* [REQUIREMENT] Check every line of the data below for the string "stats", and copy the ones that hold it.

====== RECORDS PROVIDED ======

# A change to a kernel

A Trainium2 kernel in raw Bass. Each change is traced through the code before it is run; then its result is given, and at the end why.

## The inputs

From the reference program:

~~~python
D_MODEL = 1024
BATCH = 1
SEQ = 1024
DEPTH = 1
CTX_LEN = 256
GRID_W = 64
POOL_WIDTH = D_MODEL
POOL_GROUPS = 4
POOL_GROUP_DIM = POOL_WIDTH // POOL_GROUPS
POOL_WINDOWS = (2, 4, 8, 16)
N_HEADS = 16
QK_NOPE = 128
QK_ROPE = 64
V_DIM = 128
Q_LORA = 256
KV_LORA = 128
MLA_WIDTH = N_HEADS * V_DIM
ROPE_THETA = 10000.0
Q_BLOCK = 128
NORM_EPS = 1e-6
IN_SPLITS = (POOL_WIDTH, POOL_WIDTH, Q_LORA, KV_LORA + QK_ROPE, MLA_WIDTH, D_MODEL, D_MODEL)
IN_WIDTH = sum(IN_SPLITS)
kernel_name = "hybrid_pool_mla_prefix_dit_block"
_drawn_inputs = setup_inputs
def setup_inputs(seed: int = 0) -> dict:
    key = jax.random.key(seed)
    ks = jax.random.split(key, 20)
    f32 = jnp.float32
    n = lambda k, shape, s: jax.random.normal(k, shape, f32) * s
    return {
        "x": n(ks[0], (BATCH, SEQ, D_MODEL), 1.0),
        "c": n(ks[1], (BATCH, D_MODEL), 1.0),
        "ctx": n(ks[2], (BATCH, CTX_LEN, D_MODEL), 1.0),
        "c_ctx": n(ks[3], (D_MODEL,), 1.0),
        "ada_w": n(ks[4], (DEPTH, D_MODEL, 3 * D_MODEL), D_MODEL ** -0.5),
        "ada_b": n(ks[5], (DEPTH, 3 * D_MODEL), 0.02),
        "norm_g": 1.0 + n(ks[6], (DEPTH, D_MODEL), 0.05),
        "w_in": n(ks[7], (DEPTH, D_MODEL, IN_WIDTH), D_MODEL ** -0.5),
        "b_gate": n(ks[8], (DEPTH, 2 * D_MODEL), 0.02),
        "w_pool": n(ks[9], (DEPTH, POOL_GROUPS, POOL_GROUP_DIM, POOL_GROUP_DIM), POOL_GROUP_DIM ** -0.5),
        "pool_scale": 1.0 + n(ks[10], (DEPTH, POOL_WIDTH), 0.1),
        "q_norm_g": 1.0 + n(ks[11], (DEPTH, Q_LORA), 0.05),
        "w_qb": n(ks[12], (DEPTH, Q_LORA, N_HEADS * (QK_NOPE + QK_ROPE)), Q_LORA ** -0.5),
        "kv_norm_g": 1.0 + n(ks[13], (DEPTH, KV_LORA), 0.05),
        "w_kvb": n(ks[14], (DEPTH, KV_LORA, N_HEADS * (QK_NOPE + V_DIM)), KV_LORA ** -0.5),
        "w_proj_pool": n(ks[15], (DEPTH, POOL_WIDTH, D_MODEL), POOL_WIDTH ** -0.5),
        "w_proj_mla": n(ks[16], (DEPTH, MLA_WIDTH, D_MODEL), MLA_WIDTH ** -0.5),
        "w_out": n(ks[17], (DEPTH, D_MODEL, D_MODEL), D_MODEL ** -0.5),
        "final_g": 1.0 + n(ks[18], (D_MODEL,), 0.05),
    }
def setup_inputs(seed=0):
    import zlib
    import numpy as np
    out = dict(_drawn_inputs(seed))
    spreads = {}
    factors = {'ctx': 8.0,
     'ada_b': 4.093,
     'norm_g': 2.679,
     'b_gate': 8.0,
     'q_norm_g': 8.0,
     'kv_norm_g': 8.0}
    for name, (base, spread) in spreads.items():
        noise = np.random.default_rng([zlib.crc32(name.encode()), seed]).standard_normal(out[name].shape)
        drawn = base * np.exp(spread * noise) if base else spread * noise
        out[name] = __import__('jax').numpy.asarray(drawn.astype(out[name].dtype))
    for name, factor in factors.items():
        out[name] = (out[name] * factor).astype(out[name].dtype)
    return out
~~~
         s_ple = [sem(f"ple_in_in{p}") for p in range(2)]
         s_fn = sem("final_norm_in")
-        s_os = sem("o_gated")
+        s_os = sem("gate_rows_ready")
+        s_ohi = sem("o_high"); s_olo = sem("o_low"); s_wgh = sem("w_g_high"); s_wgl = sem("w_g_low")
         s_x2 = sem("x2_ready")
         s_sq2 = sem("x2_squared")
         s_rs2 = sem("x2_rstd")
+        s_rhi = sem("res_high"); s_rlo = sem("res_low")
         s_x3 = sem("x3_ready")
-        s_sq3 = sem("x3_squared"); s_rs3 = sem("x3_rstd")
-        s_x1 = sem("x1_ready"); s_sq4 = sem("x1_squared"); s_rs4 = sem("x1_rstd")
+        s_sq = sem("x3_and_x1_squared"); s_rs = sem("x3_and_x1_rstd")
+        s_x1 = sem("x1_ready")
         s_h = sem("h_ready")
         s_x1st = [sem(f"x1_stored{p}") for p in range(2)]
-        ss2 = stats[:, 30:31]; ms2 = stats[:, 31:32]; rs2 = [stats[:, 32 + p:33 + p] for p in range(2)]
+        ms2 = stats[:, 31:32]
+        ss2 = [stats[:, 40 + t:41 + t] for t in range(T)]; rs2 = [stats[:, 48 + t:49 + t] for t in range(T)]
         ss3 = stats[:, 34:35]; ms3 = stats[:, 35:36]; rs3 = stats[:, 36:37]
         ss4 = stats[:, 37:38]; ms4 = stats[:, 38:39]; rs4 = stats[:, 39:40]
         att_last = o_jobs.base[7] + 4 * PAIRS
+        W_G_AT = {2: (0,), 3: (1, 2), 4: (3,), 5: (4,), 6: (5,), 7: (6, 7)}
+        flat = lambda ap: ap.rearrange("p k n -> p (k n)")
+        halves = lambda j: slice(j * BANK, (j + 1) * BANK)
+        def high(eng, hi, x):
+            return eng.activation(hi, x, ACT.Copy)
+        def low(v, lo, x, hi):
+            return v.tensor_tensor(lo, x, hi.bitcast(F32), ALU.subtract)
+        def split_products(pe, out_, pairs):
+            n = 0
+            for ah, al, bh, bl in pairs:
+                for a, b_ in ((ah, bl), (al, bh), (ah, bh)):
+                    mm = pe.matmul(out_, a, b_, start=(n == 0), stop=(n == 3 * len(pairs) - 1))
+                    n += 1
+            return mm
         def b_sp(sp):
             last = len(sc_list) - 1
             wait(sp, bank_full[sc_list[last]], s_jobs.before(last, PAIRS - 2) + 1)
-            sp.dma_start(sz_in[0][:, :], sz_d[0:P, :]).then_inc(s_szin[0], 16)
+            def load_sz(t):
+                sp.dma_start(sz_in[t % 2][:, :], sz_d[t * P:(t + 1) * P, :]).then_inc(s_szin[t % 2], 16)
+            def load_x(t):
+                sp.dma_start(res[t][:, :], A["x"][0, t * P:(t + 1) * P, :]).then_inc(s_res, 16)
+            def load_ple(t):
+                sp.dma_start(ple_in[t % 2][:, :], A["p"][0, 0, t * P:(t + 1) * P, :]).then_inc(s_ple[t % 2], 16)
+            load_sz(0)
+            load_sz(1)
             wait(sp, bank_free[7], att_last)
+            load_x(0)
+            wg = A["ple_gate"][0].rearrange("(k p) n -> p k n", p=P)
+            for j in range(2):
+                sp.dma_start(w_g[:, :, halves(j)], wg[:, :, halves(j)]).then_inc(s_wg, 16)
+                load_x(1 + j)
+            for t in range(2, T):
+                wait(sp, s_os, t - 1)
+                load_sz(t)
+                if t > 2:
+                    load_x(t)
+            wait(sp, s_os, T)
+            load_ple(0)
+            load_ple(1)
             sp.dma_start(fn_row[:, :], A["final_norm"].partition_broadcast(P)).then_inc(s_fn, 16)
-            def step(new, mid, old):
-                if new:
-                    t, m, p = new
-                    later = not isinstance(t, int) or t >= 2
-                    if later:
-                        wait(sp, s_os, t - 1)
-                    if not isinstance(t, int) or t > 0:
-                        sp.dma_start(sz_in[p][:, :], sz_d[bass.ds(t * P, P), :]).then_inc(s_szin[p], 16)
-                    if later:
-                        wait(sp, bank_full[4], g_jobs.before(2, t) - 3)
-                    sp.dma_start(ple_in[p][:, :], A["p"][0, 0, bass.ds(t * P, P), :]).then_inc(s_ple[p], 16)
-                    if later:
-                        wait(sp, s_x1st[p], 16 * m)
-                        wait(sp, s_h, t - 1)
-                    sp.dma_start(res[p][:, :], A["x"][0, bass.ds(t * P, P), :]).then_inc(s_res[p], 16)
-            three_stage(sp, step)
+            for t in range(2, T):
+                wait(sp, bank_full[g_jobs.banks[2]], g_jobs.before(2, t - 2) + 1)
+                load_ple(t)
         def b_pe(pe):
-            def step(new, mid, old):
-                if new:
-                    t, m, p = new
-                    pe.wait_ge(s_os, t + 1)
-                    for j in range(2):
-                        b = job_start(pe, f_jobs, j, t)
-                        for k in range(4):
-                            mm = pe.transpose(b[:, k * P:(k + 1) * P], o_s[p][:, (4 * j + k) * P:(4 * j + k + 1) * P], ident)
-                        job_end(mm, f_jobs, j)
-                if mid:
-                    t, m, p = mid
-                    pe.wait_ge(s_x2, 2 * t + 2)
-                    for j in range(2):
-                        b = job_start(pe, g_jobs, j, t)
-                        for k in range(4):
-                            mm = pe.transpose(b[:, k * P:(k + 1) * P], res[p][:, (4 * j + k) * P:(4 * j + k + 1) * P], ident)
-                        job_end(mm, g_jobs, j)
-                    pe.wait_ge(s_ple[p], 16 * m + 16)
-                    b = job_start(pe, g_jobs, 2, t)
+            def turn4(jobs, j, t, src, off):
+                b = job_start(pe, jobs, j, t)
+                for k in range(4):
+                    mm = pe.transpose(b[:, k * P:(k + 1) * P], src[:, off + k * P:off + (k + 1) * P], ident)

======

* [ANSWER BOX]
-        ss2 = stats[:, 30:31]; ms2 = stats[:, 31:32]; rs2 = [stats[:, 32 + p:33 + p] for p in range(2)]
+        ms2 = stats[:, 31:32]
+        ss2 = [stats[:, 40 + t:41 + t] for t in range(T)]; rs2 = [stats[:, 48 + t:49 + t] for t in range(T)]
         ss3 = stats[:, 34:35]; ms3 = stats[:, 35:36]; rs3 = stats[:, 36:37]
         ss4 = stats[:, 37:38]; ms4 = stats[:, 38:39]; rs4 = stats[:, 39:40]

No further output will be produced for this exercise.